Collection entries:
^^^^^^^^^^^^^^^^

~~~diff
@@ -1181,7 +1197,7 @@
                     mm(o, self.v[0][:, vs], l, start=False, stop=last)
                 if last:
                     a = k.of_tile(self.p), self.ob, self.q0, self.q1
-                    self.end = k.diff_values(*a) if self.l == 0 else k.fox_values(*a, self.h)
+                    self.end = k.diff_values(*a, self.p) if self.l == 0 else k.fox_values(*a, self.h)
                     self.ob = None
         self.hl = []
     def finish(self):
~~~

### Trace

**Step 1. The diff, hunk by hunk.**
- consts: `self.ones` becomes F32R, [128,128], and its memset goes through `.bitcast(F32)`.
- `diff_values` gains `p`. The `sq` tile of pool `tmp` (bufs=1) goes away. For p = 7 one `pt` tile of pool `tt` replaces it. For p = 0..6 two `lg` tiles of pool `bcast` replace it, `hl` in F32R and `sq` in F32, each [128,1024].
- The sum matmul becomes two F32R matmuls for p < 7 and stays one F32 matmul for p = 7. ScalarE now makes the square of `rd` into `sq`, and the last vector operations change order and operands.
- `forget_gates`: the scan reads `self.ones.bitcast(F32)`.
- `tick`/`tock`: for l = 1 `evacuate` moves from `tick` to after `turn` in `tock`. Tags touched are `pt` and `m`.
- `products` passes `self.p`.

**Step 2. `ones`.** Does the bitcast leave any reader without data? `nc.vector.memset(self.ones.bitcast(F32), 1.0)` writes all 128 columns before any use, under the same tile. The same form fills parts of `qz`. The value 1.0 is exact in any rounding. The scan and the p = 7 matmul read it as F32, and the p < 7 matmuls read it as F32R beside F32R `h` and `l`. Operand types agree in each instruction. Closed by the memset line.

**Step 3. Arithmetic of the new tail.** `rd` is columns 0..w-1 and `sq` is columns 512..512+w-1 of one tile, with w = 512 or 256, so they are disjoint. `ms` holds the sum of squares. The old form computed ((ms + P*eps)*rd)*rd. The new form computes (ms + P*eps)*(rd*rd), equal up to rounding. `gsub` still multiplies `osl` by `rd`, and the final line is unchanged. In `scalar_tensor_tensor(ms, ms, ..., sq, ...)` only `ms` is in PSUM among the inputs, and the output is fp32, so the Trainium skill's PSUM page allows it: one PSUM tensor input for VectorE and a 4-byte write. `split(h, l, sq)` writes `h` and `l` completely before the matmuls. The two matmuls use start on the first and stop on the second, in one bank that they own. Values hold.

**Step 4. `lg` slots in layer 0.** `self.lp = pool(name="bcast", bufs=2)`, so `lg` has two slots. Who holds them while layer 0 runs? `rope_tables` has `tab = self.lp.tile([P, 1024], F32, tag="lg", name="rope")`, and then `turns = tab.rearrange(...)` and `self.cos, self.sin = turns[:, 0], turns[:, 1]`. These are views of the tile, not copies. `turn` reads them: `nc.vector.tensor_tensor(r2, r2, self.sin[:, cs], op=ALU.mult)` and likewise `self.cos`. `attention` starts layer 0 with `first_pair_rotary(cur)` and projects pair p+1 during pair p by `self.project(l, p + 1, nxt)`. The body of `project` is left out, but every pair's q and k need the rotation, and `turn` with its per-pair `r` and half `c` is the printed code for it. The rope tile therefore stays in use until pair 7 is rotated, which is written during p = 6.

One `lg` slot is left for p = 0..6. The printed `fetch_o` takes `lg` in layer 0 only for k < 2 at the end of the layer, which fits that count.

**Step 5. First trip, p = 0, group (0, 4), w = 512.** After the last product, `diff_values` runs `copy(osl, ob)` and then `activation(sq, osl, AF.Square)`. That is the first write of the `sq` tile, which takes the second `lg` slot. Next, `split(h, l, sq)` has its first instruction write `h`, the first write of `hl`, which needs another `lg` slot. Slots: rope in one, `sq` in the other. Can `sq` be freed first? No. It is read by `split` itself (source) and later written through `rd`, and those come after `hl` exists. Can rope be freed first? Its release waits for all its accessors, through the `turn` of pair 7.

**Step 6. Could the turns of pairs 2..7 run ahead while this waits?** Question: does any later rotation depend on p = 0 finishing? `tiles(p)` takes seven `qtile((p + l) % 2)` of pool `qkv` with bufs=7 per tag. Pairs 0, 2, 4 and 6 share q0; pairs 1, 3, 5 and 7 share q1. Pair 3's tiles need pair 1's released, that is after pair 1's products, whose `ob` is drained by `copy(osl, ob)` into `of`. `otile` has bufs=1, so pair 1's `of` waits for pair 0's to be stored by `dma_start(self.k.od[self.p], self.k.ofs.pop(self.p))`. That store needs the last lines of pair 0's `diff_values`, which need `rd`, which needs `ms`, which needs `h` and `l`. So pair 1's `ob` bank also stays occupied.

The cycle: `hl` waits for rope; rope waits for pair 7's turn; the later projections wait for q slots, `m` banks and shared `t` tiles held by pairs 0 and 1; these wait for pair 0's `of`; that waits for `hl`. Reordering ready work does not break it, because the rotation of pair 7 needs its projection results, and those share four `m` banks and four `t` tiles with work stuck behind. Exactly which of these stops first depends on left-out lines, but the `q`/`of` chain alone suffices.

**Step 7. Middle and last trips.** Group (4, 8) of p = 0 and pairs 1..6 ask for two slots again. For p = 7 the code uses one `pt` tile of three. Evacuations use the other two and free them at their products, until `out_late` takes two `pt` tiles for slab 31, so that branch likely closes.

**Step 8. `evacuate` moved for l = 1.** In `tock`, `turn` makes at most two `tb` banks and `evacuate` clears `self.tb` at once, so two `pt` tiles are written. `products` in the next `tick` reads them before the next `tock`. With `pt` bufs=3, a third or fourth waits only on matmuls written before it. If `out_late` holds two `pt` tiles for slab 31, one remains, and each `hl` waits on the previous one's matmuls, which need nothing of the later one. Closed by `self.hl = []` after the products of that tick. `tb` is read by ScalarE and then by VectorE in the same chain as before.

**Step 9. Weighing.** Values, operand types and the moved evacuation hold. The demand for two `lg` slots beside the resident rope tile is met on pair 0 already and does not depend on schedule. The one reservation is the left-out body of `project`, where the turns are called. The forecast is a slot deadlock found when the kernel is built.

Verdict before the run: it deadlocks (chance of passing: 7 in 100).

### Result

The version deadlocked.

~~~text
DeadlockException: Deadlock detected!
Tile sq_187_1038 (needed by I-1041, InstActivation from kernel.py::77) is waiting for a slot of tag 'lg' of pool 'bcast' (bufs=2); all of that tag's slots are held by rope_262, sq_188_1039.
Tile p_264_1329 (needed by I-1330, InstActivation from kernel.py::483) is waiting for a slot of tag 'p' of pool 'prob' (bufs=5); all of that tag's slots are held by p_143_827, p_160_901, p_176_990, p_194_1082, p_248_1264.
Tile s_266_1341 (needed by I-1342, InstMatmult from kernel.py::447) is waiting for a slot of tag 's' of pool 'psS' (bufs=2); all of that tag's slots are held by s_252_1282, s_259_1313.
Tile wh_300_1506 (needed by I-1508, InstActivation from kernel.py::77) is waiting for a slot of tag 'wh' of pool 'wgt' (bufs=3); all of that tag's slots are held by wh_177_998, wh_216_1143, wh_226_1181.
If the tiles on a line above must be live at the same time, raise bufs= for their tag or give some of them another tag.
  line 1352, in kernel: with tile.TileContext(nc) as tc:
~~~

^^^^^^^^^^^^^^^^

AIM OF THE EXERCISE: Copy the entries word for word. Start at the first line and end with the line containing "F32R, [128,128], and".

FINISHED EXERCISE:
~~~diff
@@ -1181,7 +1197,7 @@
                     mm(o, self.v[0][:, vs], l, start=False, stop=last)
                 if last:
                     a = k.of_tile(self.p), self.ob, self.q0, self.q1
-                    self.end = k.diff_values(*a) if self.l == 0 else k.fox_values(*a, self.h)
+                    self.end = k.diff_values(*a, self.p) if self.l == 0 else k.fox_values(*a, self.h)
                     self.ob = None
         self.hl = []
     def finish(self):
~~~

### Trace

**Step 1. The diff, hunk by hunk.**
- consts: `self.ones` becomes F32R, [128,128], and its memset goes through `.bitcast(F32)`.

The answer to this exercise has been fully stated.